Work task:
If a line below contains the string "used", copy it out.

Dataset records:
____
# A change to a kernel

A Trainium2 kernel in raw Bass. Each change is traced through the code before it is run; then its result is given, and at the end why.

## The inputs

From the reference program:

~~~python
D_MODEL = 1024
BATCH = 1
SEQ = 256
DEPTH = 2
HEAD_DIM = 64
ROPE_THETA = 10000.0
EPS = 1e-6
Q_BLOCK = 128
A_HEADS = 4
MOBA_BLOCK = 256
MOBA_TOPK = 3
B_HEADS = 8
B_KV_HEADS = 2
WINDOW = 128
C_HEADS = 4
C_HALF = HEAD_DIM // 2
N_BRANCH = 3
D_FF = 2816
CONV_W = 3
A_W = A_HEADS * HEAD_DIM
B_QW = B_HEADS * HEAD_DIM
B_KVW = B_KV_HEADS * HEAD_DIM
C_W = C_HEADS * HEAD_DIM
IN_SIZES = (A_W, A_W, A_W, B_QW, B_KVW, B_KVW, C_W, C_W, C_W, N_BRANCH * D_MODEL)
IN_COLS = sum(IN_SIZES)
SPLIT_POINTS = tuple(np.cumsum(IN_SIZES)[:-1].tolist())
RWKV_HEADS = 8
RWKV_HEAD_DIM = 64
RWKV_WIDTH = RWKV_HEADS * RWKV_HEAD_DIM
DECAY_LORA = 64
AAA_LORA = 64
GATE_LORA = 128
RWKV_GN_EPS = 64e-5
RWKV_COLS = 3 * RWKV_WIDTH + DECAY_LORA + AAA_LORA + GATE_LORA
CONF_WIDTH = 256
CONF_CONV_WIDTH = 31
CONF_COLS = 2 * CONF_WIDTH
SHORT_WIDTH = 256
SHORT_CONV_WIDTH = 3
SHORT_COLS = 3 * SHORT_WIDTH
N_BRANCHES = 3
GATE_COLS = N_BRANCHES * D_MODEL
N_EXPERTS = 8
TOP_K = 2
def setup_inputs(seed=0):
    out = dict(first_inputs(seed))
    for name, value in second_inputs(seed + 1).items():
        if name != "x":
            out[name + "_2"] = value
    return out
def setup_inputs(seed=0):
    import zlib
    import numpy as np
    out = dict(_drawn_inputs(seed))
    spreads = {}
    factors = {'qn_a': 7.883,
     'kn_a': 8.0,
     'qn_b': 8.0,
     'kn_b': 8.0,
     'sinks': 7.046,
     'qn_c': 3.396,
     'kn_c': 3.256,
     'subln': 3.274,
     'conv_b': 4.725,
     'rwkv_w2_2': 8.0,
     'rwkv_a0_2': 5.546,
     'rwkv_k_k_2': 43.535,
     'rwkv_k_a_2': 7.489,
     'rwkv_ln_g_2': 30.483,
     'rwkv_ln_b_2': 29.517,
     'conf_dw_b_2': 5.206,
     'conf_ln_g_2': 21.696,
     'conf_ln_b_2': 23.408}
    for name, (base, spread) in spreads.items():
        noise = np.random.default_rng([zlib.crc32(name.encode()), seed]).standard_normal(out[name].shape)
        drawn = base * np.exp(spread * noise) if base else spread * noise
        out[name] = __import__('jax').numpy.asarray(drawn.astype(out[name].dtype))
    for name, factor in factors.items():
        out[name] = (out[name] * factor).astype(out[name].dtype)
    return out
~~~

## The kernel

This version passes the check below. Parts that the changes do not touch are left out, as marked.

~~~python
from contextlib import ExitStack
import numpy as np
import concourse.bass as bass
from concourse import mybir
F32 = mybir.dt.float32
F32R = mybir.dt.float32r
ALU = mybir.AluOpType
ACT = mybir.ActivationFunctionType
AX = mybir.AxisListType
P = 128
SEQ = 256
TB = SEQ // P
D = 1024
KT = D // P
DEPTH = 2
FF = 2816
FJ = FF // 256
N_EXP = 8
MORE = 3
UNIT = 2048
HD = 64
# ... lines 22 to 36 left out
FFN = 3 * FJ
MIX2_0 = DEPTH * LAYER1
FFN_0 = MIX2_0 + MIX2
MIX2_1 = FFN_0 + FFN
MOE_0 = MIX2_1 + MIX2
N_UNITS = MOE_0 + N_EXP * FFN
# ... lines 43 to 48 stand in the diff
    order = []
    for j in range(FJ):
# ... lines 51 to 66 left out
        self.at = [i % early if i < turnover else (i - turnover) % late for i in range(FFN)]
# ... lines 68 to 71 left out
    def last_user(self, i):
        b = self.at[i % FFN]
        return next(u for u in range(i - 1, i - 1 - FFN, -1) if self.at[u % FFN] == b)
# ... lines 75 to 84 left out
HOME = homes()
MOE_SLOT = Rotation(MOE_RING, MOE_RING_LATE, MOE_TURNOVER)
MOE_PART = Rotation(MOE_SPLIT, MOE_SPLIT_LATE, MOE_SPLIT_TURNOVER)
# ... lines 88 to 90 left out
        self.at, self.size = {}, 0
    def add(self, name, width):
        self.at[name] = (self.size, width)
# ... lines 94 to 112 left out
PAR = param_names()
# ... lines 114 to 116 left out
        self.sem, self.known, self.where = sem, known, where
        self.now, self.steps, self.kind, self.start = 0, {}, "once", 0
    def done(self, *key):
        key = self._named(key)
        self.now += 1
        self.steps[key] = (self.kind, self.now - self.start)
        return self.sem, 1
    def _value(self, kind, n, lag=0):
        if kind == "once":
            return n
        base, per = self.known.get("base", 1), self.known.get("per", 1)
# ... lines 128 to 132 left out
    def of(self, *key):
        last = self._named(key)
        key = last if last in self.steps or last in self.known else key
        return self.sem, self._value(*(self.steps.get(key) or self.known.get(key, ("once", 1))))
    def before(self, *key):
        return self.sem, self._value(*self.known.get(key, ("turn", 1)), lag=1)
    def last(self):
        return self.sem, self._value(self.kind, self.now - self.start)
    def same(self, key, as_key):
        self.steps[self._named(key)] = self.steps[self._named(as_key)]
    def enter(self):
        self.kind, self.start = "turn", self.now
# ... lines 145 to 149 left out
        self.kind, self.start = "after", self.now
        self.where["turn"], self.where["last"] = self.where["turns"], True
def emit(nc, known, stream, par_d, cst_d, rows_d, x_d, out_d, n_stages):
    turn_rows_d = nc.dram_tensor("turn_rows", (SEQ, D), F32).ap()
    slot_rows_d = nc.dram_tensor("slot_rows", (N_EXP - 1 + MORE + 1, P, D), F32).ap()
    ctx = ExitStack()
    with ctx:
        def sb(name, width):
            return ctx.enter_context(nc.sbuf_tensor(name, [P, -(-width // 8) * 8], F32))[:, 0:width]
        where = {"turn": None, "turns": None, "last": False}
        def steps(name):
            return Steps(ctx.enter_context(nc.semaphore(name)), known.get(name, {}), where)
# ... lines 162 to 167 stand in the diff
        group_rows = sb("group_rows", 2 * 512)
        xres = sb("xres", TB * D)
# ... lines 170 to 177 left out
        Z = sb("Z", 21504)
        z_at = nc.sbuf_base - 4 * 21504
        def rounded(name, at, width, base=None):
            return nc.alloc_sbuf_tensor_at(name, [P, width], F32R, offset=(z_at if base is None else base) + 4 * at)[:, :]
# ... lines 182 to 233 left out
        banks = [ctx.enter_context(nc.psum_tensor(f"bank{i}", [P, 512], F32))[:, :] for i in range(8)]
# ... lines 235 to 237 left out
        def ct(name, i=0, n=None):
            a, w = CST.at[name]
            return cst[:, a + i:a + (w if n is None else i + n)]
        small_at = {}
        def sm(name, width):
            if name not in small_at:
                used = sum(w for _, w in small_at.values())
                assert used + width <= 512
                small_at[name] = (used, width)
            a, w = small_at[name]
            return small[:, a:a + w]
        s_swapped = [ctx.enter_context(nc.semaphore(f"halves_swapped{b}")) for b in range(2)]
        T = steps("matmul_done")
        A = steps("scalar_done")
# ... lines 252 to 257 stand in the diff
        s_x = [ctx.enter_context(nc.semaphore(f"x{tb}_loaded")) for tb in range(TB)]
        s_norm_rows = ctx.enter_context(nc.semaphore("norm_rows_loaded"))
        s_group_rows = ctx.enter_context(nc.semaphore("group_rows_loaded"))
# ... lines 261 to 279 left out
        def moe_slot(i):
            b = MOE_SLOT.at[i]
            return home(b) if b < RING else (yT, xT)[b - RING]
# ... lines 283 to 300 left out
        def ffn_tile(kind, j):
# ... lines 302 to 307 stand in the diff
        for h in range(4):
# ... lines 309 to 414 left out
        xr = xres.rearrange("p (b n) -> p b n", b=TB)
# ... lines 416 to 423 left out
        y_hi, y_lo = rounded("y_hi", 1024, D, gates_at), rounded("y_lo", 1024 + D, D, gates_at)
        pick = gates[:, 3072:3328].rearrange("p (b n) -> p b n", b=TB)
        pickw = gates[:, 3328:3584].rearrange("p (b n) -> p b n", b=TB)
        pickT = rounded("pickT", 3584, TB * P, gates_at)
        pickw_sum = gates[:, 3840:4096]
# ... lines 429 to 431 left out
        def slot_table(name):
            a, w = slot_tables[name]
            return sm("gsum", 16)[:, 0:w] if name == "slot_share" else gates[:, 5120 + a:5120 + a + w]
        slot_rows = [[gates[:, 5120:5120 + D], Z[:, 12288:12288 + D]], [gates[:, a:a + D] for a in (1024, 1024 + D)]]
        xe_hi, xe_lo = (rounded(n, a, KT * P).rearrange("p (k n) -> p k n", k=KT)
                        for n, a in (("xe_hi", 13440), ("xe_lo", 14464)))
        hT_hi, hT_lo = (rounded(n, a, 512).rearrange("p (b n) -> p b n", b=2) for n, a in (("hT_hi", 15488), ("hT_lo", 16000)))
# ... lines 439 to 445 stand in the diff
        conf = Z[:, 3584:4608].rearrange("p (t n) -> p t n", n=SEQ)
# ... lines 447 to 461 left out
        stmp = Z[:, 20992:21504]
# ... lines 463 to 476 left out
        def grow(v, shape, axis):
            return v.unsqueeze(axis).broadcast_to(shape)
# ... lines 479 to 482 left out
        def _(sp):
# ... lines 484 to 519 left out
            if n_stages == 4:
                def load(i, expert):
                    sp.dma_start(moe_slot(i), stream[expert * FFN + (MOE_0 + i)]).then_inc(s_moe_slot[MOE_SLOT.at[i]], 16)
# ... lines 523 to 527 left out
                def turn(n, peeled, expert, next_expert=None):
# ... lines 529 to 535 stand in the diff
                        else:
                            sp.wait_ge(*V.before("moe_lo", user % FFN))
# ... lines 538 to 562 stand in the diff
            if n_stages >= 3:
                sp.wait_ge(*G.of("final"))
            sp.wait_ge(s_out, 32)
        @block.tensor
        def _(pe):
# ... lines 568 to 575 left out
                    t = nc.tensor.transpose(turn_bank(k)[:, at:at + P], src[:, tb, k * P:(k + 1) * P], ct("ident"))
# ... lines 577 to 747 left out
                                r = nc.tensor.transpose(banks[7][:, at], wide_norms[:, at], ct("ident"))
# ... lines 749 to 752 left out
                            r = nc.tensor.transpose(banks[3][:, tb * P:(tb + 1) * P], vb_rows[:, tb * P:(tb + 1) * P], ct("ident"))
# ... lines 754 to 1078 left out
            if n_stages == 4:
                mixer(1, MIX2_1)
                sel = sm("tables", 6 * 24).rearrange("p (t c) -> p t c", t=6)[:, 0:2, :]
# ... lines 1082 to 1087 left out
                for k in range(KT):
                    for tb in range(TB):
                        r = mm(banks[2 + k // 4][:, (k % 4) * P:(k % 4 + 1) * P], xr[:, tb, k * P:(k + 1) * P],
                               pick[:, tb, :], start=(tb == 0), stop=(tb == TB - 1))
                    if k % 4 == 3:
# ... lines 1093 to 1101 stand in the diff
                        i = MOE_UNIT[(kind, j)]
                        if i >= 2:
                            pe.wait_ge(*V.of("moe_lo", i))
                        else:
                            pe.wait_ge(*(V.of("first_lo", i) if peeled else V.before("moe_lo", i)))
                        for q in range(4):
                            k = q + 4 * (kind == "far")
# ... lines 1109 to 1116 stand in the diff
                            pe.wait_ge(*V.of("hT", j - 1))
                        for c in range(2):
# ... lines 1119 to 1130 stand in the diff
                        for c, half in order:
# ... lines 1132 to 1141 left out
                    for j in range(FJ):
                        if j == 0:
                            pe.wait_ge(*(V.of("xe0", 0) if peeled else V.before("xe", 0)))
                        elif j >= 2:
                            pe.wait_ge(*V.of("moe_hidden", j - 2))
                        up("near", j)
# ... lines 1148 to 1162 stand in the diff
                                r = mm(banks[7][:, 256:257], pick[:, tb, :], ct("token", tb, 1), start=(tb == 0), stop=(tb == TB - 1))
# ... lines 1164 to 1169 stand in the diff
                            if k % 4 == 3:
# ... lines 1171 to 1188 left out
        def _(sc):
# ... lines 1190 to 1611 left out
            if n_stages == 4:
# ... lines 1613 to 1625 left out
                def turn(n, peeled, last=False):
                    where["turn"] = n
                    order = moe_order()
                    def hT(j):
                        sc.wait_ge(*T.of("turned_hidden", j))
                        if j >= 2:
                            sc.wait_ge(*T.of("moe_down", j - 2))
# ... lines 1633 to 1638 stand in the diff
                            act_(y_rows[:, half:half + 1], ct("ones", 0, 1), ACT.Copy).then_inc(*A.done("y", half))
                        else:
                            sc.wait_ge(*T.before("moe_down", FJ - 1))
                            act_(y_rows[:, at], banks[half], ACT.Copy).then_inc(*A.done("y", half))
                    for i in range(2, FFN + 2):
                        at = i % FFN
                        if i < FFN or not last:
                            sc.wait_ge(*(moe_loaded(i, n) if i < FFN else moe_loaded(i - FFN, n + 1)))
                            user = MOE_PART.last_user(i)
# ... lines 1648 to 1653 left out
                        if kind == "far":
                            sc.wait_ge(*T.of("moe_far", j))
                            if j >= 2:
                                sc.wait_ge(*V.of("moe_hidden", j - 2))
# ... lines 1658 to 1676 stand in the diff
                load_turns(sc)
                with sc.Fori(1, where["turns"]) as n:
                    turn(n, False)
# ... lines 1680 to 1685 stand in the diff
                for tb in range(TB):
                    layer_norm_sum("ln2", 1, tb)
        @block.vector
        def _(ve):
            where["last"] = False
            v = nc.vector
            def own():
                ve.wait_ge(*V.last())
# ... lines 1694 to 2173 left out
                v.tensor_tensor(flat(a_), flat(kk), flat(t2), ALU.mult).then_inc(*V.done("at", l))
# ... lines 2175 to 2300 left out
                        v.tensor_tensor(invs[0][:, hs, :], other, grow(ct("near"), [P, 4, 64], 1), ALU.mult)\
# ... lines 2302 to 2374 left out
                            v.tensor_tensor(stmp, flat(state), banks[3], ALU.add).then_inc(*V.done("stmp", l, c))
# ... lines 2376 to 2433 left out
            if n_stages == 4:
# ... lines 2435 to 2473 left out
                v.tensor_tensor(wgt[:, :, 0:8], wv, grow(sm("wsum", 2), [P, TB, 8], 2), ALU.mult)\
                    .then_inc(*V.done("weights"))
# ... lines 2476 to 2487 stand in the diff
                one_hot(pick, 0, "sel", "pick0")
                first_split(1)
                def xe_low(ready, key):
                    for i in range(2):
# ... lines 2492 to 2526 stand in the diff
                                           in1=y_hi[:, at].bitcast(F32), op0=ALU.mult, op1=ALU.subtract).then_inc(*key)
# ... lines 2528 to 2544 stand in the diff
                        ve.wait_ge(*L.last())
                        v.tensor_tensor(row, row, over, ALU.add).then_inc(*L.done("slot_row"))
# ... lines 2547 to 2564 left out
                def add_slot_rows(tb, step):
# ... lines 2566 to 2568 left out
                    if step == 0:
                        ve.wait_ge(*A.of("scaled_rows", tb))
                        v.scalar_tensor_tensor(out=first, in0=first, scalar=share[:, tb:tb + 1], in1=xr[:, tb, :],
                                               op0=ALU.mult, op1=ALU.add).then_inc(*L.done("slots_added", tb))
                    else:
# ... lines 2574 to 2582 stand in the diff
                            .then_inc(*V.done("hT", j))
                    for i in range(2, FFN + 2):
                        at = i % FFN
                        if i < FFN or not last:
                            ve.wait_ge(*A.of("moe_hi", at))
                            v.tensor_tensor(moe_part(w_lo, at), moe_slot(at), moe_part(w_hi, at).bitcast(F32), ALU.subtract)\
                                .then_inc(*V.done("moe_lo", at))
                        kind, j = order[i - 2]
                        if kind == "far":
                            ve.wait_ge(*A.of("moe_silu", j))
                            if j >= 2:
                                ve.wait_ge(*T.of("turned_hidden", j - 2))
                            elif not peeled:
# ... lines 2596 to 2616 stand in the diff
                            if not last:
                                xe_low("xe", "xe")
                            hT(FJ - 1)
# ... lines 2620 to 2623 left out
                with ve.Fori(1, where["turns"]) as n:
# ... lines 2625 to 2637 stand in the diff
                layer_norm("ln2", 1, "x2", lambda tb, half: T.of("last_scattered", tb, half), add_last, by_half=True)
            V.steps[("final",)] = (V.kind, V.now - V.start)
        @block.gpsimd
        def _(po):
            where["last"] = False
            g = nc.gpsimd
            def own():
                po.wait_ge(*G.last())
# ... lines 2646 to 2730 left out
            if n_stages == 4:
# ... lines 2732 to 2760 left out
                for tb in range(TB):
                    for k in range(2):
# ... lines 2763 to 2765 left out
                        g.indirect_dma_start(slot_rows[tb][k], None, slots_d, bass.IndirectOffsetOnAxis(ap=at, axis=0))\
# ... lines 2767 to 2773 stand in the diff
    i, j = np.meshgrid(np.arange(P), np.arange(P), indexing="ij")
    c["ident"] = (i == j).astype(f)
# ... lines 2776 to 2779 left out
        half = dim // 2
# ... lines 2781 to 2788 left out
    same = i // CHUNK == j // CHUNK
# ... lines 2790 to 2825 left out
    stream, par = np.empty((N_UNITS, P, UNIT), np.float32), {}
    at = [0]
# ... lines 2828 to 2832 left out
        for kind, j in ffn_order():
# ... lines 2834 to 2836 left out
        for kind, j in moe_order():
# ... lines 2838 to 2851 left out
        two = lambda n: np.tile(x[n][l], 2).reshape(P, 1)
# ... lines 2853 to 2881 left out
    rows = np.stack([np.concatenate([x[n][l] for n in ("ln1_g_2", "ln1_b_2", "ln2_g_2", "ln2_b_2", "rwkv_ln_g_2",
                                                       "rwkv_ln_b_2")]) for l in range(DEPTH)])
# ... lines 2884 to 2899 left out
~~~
____
Response:
                used = sum(w for _, w in small_at.values())
                assert used + width <= 512
                small_at[name] = (used, width)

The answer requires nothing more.